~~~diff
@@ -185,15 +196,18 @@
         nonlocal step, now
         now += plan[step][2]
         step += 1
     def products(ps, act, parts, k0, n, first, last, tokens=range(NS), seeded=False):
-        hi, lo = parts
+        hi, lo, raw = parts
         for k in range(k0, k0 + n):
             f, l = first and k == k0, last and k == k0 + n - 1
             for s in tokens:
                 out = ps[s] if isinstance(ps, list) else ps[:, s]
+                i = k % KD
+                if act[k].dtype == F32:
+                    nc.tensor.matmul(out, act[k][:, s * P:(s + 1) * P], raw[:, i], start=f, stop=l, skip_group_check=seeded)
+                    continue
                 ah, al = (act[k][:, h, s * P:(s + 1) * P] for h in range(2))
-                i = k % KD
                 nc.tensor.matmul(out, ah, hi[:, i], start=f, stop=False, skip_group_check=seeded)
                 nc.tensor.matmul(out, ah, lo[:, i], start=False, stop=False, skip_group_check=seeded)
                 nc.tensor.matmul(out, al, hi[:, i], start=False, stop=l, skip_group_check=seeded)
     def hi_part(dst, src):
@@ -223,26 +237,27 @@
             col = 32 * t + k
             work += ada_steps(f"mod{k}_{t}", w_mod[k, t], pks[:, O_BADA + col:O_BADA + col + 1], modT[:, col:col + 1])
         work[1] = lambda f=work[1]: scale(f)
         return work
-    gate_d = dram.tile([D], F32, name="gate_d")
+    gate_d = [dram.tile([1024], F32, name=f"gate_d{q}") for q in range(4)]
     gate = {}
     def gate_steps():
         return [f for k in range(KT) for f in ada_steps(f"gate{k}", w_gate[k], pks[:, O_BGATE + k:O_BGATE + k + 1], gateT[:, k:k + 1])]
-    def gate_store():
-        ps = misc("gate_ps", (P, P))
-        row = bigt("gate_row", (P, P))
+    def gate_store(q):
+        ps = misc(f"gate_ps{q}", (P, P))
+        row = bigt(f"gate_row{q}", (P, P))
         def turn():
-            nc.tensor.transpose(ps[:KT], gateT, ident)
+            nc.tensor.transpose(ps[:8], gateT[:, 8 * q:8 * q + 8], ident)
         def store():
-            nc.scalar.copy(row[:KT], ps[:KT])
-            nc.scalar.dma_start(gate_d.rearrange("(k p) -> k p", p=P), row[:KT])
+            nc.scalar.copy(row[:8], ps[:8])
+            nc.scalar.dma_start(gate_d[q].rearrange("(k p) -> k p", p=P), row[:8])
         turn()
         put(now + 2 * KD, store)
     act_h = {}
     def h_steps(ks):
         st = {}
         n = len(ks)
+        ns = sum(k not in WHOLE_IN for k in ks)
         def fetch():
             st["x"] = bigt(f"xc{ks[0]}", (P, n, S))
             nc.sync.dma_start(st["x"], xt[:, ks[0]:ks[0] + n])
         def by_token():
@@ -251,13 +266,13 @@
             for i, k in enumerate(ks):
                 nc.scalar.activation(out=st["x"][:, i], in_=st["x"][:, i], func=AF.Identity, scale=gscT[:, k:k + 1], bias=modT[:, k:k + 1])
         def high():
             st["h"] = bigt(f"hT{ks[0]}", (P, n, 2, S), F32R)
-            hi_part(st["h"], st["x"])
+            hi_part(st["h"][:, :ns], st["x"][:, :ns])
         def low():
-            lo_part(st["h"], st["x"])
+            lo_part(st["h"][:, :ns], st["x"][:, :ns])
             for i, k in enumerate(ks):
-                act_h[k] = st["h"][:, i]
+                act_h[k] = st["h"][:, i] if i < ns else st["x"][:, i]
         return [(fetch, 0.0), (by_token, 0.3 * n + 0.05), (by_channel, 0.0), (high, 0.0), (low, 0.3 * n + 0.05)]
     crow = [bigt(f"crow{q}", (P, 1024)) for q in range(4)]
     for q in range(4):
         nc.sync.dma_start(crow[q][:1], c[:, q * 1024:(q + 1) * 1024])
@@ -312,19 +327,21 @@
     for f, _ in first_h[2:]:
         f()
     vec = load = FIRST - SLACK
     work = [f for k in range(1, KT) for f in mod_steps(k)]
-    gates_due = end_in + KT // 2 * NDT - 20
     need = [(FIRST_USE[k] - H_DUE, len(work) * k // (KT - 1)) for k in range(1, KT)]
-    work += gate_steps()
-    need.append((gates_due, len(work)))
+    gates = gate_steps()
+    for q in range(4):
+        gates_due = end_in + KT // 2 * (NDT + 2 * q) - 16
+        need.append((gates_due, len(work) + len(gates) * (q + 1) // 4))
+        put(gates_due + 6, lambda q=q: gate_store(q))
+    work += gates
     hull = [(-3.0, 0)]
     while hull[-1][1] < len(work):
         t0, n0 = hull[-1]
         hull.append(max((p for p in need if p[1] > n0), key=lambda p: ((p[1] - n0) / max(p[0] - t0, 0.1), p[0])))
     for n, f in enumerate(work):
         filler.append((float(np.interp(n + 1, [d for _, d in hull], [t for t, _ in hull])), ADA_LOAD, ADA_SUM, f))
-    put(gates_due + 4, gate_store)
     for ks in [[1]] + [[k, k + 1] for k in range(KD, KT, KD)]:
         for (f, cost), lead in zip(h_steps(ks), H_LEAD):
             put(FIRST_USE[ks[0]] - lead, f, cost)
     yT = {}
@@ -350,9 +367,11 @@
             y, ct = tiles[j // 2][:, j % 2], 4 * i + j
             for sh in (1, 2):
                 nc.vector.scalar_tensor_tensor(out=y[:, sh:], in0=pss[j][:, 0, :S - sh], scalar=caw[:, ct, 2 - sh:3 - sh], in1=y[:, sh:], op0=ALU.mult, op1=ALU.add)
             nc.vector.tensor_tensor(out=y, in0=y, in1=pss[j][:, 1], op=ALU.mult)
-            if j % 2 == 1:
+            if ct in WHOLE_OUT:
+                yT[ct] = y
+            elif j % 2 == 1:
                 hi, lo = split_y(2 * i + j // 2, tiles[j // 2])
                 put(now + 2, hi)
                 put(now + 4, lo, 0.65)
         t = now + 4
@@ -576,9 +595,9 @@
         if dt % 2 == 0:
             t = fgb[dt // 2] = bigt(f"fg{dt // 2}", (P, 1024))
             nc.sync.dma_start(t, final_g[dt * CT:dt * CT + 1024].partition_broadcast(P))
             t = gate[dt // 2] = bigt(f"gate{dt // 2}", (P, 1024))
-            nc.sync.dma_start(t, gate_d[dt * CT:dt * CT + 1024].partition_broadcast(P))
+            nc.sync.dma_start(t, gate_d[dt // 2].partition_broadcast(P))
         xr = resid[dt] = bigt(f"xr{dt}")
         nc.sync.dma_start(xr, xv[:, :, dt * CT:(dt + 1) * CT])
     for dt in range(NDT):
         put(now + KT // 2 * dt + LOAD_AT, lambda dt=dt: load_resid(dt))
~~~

* * *

→ **WHAT THE TASK REQUIRES**
From the records above, quote only the lines running from the line with "lambda q=q: gate_store(q))" to the line with "nc.sync.dma_start(t, final_g[dt *", both lines included.

→ **RESULT OF THIS EXERCISE**
+        put(gates_due + 6, lambda q=q: gate_store(q))
+    work += gates
     hull = [(-3.0, 0)]
     while hull[-1][1] < len(work):
         t0, n0 = hull[-1]
         hull.append(max((p for p in need if p[1] > n0), key=lambda p: ((p[1] - n0) / max(p[0] - t0, 0.1), p[0])))
     for n, f in enumerate(work):
         filler.append((float(np.interp(n + 1, [d for _, d in hull], [t for t, _ in hull])), ADA_LOAD, ADA_SUM, f))
-    put(gates_due + 4, gate_store)
     for ks in [[1]] + [[k, k + 1] for k in range(KD, KT, KD)]:
         for (f, cost), lead in zip(h_steps(ks), H_LEAD):
             put(FIRST_USE[ks[0]] - lead, f, cost)
     yT = {}
@@ -350,9 +367,11 @@
             y, ct = tiles[j // 2][:, j % 2], 4 * i + j
             for sh in (1, 2):
                 nc.vector.scalar_tensor_tensor(out=y[:, sh:], in0=pss[j][:, 0, :S - sh], scalar=caw[:, ct, 2 - sh:3 - sh], in1=y[:, sh:], op0=ALU.mult, op1=ALU.add)
             nc.vector.tensor_tensor(out=y, in0=y, in1=pss[j][:, 1], op=ALU.mult)
-            if j % 2 == 1:
+            if ct in WHOLE_OUT:
+                yT[ct] = y
+            elif j % 2 == 1:
                 hi, lo = split_y(2 * i + j // 2, tiles[j // 2])
                 put(now + 2, hi)
                 put(now + 4, lo, 0.65)
         t = now + 4
@@ -576,9 +595,9 @@
         if dt % 2 == 0:
             t = fgb[dt // 2] = bigt(f"fg{dt // 2}", (P, 1024))
             nc.sync.dma_start(t, final_g[dt * CT:dt * CT + 1024].partition_broadcast(P))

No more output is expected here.